Exercise details ::
How many lines below include the string "proj"? State the number alone.

● ● ● ●

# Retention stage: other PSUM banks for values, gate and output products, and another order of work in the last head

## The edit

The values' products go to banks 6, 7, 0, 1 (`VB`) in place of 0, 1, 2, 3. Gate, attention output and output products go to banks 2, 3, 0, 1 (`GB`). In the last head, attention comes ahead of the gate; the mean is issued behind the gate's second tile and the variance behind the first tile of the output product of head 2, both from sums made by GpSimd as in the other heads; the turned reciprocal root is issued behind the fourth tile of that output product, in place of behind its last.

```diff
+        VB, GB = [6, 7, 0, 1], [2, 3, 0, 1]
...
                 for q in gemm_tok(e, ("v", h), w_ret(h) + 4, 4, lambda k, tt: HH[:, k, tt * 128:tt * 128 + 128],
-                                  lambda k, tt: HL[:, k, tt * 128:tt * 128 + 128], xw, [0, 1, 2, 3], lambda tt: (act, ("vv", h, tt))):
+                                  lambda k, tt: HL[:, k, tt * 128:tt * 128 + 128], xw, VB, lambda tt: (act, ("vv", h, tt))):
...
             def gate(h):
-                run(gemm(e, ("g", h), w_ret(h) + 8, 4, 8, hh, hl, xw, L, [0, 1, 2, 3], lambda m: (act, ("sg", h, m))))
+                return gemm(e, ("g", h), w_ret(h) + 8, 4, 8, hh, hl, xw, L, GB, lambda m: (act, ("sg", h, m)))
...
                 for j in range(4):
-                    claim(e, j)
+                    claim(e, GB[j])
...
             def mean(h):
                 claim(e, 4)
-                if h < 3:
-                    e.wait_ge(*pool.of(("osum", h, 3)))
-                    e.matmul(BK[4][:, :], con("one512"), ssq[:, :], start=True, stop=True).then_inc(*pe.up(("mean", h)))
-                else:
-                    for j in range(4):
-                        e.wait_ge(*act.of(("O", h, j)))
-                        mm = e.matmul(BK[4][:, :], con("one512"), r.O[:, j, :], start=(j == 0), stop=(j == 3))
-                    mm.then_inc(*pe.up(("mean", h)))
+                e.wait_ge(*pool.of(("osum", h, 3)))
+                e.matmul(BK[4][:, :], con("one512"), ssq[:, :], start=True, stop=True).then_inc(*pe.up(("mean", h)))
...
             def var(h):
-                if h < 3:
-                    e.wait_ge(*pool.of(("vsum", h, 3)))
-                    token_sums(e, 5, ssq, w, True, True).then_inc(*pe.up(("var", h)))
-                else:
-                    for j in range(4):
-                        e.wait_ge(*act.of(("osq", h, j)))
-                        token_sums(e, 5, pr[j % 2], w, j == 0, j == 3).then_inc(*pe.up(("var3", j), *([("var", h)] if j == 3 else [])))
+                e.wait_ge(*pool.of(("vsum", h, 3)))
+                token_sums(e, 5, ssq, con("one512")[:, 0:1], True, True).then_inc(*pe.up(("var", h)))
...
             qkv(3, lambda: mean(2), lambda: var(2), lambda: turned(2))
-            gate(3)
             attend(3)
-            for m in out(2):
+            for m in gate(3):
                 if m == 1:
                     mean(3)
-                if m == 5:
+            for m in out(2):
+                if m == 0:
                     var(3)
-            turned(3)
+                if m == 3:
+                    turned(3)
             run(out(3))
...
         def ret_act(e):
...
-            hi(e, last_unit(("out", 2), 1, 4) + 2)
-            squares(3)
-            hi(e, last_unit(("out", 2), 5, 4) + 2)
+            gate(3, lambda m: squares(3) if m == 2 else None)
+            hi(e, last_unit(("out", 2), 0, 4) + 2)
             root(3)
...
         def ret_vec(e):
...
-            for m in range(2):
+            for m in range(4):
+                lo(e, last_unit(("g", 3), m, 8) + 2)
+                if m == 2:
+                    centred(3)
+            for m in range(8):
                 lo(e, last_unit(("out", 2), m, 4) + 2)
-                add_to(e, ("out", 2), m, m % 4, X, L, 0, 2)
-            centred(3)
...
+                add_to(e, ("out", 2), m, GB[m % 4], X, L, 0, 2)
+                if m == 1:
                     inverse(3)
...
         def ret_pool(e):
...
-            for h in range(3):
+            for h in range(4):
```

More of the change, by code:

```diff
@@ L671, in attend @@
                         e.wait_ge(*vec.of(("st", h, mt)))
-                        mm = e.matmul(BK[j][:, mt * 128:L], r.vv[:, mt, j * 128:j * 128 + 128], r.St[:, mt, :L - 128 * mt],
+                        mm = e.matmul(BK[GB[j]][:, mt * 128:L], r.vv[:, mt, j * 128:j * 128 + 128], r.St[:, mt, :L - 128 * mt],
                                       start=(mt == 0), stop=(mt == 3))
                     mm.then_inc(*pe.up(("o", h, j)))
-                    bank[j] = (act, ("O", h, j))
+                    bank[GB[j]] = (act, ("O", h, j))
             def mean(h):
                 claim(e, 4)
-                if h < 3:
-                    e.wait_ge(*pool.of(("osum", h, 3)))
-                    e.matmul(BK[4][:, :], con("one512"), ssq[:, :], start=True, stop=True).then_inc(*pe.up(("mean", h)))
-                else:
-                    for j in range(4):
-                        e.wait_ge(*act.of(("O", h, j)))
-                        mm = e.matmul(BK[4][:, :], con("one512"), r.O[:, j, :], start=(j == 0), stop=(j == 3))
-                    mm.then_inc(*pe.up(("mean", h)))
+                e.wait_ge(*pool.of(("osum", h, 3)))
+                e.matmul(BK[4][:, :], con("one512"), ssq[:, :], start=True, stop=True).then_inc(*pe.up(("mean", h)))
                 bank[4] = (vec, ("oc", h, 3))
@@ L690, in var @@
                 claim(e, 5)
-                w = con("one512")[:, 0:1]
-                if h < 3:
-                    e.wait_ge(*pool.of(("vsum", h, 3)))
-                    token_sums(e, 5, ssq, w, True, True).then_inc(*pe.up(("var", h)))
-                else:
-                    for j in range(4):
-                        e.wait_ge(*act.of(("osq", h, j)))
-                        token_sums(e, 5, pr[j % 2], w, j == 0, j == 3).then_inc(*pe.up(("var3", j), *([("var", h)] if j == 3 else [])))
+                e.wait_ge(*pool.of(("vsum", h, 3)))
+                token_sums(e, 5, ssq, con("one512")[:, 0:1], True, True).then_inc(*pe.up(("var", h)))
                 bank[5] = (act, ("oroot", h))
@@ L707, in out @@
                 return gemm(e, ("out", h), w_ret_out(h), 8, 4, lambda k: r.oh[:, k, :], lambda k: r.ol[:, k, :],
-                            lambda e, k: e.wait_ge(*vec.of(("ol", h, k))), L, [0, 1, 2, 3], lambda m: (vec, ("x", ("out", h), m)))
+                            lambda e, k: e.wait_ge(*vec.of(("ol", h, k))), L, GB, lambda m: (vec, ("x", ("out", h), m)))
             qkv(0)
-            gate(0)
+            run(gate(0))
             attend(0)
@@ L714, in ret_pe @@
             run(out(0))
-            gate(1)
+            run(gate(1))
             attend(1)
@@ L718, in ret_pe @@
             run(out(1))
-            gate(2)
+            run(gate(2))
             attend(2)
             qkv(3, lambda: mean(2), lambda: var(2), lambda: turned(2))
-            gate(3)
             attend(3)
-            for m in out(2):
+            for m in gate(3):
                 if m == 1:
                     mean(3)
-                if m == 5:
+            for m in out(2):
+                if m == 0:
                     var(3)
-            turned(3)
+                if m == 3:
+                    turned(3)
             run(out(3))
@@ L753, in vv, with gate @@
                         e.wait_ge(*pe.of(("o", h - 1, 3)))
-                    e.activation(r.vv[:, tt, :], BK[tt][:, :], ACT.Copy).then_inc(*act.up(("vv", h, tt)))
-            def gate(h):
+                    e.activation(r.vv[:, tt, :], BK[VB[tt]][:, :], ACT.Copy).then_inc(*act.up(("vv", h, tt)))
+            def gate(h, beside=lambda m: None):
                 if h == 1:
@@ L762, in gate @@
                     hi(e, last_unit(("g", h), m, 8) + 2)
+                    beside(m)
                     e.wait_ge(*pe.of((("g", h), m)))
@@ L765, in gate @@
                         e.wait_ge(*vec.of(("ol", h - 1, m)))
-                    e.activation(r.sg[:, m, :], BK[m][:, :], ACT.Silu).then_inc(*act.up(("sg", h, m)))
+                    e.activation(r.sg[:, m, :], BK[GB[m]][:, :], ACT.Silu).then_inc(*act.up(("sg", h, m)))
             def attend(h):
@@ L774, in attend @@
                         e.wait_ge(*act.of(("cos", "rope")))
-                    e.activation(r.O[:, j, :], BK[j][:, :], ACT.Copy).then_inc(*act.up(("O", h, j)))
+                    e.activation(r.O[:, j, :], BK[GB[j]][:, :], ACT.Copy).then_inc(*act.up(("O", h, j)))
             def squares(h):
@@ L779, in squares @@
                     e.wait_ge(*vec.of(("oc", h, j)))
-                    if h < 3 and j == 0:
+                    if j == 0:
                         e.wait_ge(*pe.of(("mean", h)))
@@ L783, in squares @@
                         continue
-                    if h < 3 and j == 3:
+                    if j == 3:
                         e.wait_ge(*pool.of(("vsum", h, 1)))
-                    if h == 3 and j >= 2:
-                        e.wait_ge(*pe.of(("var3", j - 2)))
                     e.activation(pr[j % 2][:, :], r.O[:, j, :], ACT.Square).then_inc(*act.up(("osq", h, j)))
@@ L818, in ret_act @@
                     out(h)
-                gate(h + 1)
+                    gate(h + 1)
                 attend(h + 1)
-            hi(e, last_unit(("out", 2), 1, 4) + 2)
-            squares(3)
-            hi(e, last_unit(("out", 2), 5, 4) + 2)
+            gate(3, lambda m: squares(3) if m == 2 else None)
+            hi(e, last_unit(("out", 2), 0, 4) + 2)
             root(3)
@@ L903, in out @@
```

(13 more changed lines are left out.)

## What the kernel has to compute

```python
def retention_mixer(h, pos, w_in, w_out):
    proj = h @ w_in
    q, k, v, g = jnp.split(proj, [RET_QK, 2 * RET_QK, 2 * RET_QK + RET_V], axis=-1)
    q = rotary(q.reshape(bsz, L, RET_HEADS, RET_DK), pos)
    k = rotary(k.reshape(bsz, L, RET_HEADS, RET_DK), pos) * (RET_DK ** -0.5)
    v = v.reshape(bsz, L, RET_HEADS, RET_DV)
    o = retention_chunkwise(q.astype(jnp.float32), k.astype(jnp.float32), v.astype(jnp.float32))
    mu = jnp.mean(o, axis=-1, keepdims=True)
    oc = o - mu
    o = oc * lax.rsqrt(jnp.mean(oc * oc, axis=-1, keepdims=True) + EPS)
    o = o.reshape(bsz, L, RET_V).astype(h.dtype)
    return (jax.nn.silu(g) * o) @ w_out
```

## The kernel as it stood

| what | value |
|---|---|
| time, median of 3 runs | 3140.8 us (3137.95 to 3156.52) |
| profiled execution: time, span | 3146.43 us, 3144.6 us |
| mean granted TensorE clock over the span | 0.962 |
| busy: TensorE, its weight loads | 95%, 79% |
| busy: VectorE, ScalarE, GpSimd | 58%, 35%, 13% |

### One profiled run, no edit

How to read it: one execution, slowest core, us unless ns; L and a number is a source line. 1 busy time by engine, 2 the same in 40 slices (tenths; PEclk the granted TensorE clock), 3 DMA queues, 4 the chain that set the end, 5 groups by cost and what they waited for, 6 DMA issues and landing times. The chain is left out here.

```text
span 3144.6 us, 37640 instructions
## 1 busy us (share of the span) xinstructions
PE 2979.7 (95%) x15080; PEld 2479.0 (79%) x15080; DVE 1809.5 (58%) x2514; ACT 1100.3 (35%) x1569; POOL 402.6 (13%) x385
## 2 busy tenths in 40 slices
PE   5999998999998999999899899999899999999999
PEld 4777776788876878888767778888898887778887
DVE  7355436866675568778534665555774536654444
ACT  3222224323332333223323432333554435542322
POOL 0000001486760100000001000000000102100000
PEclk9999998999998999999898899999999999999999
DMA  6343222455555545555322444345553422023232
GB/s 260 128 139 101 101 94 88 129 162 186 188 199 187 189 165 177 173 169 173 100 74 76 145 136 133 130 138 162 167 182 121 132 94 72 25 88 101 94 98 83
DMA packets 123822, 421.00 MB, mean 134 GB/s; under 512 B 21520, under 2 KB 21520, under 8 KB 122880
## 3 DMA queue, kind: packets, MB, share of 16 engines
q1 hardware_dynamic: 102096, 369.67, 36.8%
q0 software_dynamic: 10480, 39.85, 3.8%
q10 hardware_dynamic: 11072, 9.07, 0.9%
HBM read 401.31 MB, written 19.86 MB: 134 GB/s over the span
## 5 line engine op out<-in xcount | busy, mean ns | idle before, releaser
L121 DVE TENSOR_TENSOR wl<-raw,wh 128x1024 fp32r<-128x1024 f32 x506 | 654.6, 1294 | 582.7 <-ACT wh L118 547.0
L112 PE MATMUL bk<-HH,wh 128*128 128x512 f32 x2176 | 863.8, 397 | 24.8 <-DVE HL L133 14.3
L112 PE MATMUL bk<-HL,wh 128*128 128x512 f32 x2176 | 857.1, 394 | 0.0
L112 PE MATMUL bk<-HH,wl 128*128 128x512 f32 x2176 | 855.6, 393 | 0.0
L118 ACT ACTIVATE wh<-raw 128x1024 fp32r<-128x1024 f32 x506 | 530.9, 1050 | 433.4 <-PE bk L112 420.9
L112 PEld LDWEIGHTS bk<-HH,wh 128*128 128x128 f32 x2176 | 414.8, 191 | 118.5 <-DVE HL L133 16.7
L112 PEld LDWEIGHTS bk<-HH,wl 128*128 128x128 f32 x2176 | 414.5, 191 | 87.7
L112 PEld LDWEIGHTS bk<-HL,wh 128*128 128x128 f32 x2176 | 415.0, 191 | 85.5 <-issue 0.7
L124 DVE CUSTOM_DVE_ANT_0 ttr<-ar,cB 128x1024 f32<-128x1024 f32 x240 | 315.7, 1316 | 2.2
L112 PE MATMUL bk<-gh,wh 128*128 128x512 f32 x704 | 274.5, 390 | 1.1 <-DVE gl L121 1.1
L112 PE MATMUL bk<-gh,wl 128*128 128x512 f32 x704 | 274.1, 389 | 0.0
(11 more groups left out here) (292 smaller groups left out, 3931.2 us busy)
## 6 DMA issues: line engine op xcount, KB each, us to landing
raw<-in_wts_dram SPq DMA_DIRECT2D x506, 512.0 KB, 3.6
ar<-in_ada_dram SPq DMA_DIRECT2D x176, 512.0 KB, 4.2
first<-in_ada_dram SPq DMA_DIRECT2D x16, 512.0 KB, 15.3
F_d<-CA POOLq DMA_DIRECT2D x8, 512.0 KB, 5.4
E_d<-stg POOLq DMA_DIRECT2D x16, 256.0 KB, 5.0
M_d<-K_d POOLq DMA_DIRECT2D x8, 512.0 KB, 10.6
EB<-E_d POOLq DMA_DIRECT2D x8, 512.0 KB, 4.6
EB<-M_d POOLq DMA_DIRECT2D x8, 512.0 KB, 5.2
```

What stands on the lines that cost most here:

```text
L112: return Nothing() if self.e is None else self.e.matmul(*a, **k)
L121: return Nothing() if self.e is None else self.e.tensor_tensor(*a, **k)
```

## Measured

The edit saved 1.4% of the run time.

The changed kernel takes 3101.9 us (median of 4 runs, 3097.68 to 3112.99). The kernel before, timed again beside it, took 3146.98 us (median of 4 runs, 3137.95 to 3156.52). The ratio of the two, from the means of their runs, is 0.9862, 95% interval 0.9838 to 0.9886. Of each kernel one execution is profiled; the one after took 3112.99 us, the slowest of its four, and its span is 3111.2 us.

● ● ● ●

Output for this task ::
2